(AVAILABLE DATA Opens)

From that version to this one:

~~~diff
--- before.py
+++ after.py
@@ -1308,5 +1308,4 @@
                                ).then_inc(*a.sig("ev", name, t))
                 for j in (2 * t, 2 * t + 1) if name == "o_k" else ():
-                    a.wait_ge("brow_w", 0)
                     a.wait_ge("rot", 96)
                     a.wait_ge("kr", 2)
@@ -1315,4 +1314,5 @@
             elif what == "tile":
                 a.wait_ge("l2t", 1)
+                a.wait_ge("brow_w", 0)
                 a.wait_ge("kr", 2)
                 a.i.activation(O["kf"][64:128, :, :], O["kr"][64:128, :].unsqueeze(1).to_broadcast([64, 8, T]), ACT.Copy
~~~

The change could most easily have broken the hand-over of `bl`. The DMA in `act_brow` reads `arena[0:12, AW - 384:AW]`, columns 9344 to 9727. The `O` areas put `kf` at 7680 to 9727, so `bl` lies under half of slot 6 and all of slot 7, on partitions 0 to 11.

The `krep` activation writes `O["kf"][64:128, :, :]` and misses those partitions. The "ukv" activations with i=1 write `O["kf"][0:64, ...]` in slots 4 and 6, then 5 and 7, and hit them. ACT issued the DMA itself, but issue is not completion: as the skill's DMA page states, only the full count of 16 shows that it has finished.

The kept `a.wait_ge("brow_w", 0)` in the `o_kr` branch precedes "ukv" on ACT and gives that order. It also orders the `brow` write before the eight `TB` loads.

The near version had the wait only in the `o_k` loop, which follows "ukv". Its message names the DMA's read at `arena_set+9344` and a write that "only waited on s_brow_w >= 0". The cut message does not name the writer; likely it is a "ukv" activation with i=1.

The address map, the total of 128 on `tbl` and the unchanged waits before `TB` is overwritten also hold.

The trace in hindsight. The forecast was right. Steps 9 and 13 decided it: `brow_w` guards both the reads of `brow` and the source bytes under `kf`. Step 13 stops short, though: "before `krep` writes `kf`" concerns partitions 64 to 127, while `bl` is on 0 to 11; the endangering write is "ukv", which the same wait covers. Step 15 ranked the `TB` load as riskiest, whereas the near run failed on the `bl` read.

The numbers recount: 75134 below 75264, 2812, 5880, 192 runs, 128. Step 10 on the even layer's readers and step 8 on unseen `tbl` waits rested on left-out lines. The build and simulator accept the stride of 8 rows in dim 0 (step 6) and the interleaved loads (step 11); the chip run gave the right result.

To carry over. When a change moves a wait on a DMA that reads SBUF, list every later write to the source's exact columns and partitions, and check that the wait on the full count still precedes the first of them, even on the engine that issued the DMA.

(AVAILABLE DATA Closes)

▶ WORK REQUEST
Transcribe each entry word for word.

▶ SOLVED PROBLEM
From that version to this one:

~~~diff
--- before.py
+++ after.py
@@ -1308,5 +1308,4 @@
                                ).then_inc(*a.sig("ev", name, t))
                 for j in (2 * t, 2 * t + 1) if name == "o_k" else ():
-                    a.wait_ge("brow_w", 0)
                     a.wait_ge("rot", 96)
                     a.wait_ge("kr", 2)
@@ -1315,4 +1314,5 @@
             elif what == "tile":
                 a.wait_ge("l2t", 1)
+                a.wait_ge("brow_w", 0)
                 a.wait_ge("kr", 2)
                 a.i.activation(O["kf"][64:128, :, :], O["kr"][64:128, :].unsqueeze(1).to_broadcast([64, 8, T]), ACT.Copy
~~~

The change could most easily have broken the hand-over of `bl`. The DMA in `act_brow` reads `arena[0:12, AW - 384:AW]`, columns 9344 to 9727. The `O` areas put `kf` at 7680 to 9727, so `bl` lies under half of slot 6 and all of slot 7, on partitions 0 to 11.

The `krep` activation writes `O["kf"][64:128, :, :]` and misses those partitions. The "ukv" activations with i=1 write `O["kf"][0:64, ...]` in slots 4 and 6, then 5 and 7, and hit them. ACT issued the DMA itself, but issue is not completion: as the skill's DMA page states, only the full count of 16 shows that it has finished.

The kept `a.wait_ge("brow_w", 0)` in the `o_kr` branch precedes "ukv" on ACT and gives that order. It also orders the `brow` write before the eight `TB` loads.

The near version had the wait only in the `o_k` loop, which follows "ukv". Its message names the DMA's read at `arena_set+9344` and a write that "only waited on s_brow_w >= 0". The cut message does not name the writer; likely it is a "ukv" activation with i=1.

The address map, the total of 128 on `tbl` and the unchanged waits before `TB` is overwritten also hold.

The trace in hindsight. The forecast was right. Steps 9 and 13 decided it: `brow_w` guards both the reads of `brow` and the source bytes under `kf`. Step 13 stops short, though: "before `krep` writes `kf`" concerns partitions 64 to 127, while `bl` is on 0 to 11; the endangering write is "ukv", which the same wait covers. Step 15 ranked the `TB` load as riskiest, whereas the near run failed on the `bl` read.

The numbers recount: 75134 below 75264, 2812, 5880, 192 runs, 128. Step 10 on the even layer's readers and step 8 on unseen `tbl` waits rested on left-out lines. The build and simulator accept the stride of 8 rows in dim 0 (step 6) and the interleaved loads (step 11); the chip run gave the right result.

To carry over. When a change moves a wait on a DMA that reads SBUF, list every later write to the source's exact columns and partitions, and check that the wait on the full count still precedes the first of them, even on the engine that issued the DMA.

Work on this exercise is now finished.